---- DATA SHOWN

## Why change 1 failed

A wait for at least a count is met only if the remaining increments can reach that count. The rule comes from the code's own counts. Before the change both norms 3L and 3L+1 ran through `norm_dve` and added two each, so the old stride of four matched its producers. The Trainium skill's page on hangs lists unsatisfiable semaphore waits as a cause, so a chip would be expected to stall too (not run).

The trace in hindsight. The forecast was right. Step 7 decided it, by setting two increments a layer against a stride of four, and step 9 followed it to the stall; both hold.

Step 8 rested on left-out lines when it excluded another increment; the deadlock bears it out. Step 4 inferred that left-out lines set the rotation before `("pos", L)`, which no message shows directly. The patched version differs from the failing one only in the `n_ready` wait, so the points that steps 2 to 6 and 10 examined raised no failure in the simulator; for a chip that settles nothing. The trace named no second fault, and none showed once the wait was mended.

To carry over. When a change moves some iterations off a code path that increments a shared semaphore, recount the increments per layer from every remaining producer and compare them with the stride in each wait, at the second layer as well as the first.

--------

EXERCISE.
In full and without changes, copy the entries above.

RESPONSE TO THE EXERCISE.
## Why change 1 failed

A wait for at least a count is met only if the remaining increments can reach that count. The rule comes from the code's own counts. Before the change both norms 3L and 3L+1 ran through `norm_dve` and added two each, so the old stride of four matched its producers. The Trainium skill's page on hangs lists unsatisfiable semaphore waits as a cause, so a chip would be expected to stall too (not run).

The trace in hindsight. The forecast was right. Step 7 decided it, by setting two increments a layer against a stride of four, and step 9 followed it to the stall; both hold.

Step 8 rested on left-out lines when it excluded another increment; the deadlock bears it out. Step 4 inferred that left-out lines set the rotation before `("pos", L)`, which no message shows directly. The patched version differs from the failing one only in the `n_ready` wait, so the points that steps 2 to 6 and 10 examined raised no failure in the simulator; for a chip that settles nothing. The trace named no second fault, and none showed once the wait was mended.

To carry over. When a change moves some iterations off a code path that increments a shared semaphore, recount the increments per layer from every remaining producer and compare them with the stride in each wait, at the second layer as well as the first.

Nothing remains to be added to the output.